Within the data below, state how many lines contain the string "slices". Provide the number only.

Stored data
= Beginning of Section =
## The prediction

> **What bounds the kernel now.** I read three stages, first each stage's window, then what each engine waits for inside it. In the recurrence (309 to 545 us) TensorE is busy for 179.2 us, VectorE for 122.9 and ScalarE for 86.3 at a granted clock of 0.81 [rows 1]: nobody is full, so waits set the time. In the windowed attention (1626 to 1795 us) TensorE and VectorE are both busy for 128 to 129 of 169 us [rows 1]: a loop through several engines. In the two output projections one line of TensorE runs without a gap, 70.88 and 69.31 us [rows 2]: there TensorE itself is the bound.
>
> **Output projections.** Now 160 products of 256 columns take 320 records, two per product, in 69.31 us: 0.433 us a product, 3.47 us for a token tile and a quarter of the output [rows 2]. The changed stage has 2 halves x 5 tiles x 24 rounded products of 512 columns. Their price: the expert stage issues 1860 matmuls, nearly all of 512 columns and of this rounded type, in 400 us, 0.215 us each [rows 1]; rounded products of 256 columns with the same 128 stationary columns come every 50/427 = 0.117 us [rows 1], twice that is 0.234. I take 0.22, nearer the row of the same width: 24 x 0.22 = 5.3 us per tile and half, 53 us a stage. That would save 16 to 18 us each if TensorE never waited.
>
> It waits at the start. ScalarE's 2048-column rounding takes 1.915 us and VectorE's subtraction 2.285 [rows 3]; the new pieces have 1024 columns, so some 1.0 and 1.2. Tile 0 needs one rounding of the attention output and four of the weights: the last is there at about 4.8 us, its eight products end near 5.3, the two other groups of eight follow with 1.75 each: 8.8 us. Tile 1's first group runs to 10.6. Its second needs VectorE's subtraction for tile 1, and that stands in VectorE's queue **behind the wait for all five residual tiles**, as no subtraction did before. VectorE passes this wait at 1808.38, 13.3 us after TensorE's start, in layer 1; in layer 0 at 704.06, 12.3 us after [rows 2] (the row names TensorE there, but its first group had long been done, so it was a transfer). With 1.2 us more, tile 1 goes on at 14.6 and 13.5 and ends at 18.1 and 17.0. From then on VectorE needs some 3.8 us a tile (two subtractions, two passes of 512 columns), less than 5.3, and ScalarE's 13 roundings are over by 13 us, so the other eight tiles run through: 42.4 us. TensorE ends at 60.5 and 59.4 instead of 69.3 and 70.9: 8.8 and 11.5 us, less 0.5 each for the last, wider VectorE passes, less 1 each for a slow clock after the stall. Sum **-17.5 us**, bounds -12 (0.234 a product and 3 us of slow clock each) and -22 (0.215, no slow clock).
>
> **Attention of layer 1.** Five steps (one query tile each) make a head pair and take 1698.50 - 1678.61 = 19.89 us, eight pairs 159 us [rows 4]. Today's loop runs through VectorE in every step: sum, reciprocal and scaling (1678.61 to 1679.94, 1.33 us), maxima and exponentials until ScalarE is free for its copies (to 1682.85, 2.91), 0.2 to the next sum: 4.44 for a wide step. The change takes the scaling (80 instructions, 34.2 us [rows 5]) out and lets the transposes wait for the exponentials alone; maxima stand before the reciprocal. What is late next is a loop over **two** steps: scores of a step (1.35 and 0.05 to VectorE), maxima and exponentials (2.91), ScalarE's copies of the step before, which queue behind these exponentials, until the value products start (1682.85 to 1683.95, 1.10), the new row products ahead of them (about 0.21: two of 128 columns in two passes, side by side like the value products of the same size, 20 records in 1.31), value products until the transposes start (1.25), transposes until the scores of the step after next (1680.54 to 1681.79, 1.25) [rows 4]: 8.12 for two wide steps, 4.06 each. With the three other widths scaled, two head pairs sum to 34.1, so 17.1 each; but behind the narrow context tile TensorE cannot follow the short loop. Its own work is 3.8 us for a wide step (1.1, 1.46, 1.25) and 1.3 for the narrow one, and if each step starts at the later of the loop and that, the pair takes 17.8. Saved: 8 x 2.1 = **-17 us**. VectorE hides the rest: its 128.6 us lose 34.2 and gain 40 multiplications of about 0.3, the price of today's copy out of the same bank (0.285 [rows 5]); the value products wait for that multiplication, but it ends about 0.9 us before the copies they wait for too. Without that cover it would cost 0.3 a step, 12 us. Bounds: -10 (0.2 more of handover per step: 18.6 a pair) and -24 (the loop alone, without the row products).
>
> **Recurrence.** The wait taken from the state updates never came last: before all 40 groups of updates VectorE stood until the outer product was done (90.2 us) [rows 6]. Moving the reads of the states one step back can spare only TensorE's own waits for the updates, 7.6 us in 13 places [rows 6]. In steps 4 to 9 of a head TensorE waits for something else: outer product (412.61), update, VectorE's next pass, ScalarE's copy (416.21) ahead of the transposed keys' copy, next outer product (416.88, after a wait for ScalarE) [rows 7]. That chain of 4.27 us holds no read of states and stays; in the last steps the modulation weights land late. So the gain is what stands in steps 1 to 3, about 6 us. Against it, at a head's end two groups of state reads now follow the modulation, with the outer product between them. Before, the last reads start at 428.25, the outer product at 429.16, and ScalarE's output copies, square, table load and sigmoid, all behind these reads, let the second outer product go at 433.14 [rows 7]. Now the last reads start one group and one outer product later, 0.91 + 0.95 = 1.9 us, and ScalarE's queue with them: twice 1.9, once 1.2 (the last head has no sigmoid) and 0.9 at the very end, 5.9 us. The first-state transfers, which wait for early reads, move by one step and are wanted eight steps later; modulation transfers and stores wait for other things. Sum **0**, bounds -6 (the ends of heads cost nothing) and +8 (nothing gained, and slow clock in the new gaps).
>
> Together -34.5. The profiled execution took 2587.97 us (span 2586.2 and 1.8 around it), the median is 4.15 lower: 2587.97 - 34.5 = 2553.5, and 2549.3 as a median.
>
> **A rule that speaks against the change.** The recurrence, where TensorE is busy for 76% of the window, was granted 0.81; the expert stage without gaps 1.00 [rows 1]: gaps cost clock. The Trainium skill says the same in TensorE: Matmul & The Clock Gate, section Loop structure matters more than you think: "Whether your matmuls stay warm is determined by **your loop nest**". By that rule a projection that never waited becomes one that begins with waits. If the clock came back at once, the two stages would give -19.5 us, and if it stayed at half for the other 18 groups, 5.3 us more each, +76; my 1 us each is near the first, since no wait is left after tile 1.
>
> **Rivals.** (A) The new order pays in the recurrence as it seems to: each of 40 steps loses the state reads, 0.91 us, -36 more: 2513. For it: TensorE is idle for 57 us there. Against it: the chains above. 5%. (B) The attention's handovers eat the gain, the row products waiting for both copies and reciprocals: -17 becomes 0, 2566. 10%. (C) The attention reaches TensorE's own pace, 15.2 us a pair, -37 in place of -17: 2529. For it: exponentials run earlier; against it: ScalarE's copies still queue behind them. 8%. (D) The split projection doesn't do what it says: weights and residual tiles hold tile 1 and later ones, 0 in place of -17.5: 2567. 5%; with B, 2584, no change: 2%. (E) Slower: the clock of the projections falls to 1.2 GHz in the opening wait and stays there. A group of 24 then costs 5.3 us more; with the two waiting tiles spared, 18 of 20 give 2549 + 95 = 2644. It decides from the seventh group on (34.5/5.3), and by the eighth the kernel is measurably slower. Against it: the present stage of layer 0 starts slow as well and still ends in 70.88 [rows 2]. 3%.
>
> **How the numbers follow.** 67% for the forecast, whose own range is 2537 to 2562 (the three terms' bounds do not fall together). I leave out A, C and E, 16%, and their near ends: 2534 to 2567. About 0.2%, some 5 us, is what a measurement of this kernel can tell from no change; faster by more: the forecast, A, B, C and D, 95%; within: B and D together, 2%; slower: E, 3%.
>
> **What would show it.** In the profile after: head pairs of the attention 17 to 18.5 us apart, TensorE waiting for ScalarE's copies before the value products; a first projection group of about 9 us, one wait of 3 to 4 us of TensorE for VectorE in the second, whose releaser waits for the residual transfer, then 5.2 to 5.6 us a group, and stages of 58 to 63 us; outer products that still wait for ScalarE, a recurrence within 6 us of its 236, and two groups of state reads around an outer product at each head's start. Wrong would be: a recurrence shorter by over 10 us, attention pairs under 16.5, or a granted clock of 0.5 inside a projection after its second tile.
= End of Section =
= Beginning of Section =
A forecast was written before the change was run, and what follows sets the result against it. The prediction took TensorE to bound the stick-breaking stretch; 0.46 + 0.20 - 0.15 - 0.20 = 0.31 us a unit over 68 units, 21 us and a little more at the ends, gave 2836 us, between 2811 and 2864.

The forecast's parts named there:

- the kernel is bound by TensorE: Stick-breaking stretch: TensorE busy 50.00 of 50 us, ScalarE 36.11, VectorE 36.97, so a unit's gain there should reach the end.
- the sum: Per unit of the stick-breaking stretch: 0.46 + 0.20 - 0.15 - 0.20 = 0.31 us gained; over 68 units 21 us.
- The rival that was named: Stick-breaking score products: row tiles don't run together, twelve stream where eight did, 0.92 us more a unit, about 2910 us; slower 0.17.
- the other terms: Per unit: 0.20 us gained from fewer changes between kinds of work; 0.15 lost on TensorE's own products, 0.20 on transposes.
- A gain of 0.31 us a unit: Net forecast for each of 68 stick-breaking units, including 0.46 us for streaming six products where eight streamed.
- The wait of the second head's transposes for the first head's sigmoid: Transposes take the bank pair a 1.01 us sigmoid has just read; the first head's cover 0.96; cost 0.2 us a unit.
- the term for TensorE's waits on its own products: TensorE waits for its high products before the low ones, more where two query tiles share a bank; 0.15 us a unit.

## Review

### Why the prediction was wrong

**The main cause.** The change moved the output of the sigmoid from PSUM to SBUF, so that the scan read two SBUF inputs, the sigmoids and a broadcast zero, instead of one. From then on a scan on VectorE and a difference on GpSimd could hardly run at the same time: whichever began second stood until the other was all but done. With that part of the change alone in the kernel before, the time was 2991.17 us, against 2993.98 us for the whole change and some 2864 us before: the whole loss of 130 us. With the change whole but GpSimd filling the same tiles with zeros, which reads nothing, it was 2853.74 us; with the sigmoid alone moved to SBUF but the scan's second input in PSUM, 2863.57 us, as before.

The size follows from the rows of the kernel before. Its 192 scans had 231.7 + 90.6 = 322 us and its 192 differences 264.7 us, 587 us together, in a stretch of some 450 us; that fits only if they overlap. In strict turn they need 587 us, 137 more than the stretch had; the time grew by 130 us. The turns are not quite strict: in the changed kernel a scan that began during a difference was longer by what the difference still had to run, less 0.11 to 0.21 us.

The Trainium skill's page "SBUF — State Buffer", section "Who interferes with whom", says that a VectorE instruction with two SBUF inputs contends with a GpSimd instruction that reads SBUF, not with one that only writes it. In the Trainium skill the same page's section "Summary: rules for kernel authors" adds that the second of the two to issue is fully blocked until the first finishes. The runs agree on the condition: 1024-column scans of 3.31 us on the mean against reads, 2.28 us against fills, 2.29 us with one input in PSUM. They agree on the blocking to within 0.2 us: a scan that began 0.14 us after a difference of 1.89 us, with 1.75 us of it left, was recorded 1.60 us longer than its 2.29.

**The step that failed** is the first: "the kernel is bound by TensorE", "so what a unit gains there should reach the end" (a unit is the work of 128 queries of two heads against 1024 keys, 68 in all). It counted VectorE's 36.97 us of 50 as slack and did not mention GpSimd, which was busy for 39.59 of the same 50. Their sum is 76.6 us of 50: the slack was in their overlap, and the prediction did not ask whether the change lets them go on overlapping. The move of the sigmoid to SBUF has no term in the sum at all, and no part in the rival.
= End of Section =
= Beginning of Section =
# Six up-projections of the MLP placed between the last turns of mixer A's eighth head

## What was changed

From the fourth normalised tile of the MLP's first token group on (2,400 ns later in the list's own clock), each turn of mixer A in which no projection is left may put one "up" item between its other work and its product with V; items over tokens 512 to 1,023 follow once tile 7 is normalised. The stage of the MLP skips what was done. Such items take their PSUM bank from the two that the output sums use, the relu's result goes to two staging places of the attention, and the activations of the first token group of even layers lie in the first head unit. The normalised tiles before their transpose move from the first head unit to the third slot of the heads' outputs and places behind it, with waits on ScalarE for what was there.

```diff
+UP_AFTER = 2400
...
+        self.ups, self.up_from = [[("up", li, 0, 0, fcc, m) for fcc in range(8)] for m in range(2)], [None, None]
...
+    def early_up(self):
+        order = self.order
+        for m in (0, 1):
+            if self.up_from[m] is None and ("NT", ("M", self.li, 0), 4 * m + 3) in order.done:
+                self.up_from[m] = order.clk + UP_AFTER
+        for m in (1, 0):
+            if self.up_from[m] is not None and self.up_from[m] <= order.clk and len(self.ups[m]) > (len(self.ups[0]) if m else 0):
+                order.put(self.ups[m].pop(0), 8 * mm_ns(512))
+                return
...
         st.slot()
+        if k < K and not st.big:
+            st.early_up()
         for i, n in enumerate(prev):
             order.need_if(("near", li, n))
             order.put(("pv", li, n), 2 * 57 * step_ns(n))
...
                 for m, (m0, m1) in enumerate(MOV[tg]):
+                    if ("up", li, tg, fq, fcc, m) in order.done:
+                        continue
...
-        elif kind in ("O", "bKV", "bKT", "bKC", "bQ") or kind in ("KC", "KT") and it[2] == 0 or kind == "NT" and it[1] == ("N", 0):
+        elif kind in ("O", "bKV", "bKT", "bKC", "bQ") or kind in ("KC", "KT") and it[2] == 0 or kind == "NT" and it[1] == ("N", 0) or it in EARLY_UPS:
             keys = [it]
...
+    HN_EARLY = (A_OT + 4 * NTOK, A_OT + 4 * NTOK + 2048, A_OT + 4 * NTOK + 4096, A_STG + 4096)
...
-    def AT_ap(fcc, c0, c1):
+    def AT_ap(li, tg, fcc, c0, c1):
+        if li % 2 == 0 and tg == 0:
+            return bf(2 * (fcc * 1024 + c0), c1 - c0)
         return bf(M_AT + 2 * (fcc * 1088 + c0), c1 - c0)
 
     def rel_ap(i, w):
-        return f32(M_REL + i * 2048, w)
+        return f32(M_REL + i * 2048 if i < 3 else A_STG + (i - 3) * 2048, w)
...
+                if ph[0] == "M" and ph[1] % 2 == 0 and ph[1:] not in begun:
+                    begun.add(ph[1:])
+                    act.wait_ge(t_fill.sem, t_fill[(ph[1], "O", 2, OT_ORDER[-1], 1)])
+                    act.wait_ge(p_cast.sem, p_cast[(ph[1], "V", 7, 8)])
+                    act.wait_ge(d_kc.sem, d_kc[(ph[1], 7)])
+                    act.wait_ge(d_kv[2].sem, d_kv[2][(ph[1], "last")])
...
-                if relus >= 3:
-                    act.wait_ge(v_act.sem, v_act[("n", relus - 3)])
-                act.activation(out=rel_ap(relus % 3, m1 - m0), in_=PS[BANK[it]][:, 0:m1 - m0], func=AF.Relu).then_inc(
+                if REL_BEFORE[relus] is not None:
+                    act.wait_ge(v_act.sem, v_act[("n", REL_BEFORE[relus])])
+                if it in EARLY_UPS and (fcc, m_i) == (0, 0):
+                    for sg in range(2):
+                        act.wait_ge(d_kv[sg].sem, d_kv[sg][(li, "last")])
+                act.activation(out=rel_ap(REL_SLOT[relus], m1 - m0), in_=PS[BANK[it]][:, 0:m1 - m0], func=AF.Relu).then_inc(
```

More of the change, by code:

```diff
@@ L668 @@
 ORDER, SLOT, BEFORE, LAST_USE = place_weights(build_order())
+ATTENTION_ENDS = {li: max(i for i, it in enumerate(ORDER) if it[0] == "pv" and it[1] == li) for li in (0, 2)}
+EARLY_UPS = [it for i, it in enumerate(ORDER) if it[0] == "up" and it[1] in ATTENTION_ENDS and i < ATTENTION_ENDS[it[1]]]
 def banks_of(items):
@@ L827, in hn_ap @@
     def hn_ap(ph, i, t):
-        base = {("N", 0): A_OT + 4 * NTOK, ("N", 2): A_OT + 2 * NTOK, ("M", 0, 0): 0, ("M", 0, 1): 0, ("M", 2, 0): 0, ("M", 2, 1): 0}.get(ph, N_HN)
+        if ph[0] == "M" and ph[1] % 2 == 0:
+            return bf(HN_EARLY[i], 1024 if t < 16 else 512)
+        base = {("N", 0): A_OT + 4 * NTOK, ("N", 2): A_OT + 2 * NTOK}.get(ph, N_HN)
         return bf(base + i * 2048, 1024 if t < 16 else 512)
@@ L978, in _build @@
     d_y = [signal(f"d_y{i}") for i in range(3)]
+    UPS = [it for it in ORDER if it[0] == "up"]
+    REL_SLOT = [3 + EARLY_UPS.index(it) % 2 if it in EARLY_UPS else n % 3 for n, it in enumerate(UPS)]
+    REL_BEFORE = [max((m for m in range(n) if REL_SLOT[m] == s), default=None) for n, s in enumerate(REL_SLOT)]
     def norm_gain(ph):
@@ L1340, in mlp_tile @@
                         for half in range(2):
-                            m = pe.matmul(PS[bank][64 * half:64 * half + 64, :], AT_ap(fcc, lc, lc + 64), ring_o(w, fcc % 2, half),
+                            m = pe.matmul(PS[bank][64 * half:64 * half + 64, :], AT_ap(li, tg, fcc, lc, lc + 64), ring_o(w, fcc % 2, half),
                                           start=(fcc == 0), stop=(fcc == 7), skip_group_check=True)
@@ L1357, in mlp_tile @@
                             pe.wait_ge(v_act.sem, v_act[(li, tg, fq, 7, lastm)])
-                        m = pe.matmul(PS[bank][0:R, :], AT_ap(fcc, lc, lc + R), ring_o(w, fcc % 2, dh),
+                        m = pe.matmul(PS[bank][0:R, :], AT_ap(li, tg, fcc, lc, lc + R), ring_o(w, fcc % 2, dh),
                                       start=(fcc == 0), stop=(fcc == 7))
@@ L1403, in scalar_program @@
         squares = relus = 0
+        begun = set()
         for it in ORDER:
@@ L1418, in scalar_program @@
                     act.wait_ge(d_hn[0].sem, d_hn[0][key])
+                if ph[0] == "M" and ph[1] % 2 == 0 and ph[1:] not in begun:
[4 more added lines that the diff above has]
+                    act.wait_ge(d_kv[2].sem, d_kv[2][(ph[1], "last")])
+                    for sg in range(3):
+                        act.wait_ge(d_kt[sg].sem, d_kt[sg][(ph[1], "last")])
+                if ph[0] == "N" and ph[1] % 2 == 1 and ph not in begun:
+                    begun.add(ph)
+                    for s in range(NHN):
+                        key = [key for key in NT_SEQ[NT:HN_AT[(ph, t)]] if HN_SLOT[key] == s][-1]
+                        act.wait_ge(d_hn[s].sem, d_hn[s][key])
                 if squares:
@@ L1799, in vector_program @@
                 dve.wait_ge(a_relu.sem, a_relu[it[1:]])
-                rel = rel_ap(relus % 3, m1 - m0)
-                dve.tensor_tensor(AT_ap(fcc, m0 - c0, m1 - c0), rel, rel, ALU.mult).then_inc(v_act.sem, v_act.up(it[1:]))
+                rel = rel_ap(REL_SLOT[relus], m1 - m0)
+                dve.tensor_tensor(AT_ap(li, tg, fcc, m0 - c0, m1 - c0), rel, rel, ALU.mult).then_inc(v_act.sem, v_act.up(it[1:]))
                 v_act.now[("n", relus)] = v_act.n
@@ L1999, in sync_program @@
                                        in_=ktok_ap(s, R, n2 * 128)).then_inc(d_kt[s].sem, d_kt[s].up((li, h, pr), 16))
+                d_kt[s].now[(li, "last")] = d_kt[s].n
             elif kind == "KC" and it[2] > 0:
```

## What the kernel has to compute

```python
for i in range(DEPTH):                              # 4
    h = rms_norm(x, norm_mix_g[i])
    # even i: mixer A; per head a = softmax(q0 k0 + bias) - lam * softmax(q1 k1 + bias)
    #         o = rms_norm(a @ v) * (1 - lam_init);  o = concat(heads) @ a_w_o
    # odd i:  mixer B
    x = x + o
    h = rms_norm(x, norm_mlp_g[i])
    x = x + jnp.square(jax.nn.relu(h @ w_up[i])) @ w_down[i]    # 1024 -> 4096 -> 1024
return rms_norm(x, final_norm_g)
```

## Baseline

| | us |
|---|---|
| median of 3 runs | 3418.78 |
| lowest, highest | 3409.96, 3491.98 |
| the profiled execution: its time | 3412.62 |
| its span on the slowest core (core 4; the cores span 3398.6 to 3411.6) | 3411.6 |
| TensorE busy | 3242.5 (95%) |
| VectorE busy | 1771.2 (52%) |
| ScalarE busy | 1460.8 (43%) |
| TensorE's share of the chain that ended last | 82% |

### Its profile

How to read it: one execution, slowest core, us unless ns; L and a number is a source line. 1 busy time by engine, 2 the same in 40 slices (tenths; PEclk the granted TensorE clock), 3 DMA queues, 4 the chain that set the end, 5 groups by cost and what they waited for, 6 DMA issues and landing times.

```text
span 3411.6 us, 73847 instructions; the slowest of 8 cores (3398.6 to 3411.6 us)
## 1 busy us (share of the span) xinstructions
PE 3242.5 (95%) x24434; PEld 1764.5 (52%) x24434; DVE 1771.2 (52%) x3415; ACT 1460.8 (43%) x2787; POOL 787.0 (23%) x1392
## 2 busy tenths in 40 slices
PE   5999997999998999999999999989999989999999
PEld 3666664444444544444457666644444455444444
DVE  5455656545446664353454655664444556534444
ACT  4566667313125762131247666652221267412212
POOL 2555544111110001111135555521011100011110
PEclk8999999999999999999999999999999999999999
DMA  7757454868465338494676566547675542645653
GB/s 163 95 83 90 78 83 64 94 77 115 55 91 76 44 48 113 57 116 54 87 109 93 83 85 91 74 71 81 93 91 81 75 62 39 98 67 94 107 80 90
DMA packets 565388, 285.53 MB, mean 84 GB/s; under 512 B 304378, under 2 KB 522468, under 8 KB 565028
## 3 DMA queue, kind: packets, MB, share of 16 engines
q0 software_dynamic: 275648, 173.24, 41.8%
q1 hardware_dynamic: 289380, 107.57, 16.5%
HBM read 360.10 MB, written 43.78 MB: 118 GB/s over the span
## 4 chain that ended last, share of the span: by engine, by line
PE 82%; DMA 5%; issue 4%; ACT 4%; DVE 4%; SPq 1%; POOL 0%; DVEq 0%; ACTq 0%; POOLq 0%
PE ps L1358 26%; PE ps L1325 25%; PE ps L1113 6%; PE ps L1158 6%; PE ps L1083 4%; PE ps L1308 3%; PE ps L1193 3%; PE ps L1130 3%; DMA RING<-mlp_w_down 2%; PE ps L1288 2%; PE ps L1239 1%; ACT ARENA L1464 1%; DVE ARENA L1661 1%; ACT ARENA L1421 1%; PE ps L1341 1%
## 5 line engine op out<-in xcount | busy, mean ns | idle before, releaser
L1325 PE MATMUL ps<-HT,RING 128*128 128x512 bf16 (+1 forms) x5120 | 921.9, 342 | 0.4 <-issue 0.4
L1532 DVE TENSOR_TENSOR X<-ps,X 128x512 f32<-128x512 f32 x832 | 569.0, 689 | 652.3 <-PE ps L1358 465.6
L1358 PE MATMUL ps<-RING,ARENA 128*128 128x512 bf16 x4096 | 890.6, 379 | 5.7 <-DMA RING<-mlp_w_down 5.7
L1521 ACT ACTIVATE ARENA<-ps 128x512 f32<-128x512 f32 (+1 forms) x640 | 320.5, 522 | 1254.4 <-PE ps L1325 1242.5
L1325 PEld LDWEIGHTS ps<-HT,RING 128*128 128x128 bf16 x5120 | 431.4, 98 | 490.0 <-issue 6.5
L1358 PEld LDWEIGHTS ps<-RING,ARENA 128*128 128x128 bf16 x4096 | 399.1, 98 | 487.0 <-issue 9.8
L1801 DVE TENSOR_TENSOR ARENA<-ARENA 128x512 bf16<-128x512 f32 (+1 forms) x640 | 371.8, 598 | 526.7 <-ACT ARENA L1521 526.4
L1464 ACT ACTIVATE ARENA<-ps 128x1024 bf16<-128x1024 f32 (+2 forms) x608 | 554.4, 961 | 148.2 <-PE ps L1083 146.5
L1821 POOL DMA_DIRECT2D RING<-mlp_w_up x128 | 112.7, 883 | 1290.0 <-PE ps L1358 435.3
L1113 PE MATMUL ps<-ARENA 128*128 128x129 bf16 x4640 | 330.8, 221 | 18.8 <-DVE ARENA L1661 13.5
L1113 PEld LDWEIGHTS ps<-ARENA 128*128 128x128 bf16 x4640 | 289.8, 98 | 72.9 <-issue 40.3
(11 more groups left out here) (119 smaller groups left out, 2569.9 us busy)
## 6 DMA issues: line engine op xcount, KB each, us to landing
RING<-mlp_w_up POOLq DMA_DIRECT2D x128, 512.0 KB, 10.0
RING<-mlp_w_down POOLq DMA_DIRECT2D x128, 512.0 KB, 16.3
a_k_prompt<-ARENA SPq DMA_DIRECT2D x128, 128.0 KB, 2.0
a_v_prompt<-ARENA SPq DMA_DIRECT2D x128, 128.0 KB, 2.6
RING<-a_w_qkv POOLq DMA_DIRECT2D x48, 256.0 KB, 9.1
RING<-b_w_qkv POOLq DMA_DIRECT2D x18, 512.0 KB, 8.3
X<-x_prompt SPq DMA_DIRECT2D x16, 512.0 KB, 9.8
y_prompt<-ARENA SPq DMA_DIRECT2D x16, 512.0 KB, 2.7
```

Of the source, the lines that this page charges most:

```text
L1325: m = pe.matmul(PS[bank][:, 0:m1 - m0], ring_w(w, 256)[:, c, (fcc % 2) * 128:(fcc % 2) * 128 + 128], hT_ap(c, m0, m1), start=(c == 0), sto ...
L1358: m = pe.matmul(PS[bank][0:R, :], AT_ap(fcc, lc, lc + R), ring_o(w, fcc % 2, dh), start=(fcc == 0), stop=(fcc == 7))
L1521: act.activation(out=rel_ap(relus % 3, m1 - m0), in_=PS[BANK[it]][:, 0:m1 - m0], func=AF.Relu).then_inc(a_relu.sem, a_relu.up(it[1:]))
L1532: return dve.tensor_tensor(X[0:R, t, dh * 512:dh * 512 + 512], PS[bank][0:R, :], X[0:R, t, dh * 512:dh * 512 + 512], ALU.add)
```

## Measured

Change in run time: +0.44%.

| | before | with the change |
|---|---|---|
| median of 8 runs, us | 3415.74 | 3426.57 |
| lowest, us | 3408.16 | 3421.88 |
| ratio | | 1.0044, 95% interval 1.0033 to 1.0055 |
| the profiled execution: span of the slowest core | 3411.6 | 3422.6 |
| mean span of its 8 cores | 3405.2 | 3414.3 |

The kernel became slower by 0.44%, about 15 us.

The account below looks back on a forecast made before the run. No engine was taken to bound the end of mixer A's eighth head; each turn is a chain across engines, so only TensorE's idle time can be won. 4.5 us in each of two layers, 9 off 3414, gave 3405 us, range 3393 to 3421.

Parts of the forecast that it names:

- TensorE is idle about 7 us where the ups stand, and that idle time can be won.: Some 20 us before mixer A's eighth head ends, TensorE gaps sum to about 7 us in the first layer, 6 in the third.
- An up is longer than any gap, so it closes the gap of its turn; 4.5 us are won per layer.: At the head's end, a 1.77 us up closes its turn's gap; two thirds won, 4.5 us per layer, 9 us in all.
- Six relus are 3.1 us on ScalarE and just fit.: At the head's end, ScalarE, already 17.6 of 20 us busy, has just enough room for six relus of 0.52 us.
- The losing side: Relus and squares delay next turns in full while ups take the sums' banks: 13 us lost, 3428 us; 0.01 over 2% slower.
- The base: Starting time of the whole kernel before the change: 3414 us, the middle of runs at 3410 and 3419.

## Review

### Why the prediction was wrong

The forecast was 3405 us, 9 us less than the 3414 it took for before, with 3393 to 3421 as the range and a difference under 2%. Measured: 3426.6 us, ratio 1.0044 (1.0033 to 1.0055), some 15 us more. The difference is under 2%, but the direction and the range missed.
= End of Section =
▶ Written response:
2